**RECORDS TO USE:**
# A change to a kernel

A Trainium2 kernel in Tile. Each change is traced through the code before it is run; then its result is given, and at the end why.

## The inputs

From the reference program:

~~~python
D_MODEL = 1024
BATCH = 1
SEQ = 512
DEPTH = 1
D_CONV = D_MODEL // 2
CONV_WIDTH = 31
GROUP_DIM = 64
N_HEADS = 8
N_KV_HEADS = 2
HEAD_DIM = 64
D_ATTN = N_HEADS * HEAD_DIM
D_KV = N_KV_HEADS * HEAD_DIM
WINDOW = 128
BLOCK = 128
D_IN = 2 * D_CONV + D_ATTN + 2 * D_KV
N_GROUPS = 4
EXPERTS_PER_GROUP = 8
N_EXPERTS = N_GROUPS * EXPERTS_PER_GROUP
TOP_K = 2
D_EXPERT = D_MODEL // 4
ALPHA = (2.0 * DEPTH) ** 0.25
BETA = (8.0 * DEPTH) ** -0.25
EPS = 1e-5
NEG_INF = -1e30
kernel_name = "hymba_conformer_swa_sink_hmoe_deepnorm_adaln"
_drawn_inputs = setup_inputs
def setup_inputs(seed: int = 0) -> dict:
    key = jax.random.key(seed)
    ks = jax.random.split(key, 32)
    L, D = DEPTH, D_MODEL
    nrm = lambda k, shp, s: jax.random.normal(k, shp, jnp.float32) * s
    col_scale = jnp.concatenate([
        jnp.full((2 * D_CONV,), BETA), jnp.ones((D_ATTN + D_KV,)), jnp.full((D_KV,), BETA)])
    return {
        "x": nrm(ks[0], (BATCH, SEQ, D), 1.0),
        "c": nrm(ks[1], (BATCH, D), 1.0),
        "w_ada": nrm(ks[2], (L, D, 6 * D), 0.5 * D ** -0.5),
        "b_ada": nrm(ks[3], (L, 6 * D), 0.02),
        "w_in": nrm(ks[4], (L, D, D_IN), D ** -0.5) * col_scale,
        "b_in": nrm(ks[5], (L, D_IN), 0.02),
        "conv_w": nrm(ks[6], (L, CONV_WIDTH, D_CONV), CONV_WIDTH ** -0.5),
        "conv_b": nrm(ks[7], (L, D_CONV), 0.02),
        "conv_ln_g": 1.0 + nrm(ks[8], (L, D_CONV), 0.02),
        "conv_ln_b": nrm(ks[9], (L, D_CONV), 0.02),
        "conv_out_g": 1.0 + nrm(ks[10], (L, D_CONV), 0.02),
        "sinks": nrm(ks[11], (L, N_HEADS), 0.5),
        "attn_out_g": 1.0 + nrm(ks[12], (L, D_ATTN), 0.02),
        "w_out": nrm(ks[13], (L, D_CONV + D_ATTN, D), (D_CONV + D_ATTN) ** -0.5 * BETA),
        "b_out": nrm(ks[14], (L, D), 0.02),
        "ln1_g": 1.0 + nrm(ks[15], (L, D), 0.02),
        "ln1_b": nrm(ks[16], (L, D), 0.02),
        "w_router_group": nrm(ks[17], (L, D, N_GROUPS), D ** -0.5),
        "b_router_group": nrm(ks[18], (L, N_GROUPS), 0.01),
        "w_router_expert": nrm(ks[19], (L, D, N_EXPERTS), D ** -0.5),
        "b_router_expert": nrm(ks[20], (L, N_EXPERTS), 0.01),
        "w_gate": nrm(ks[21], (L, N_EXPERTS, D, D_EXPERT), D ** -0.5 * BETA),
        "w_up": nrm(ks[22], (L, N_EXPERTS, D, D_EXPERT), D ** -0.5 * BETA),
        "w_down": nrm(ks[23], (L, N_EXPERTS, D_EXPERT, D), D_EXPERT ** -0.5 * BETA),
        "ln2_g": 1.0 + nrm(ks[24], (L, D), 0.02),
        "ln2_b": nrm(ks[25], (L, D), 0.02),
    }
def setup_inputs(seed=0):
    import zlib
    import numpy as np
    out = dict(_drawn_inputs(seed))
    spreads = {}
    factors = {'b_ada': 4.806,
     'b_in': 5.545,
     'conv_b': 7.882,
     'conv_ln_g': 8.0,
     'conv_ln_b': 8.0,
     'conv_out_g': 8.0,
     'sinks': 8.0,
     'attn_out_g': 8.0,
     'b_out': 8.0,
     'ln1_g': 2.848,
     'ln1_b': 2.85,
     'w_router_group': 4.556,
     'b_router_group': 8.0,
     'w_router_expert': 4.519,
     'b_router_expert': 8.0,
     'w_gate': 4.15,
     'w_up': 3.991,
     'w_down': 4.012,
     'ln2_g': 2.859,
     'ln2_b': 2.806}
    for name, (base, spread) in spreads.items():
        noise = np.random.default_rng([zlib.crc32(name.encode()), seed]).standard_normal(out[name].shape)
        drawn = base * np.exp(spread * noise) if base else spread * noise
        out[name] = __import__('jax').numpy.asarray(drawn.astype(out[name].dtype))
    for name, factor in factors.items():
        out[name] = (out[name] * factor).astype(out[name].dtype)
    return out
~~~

**TASK TO COMPLETE:**
Wherever the string "dict" appears in the records above, copy the line it sits in.

**EXERCISE ANSWER:**
def setup_inputs(seed: int = 0) -> dict:
    out = dict(_drawn_inputs(seed))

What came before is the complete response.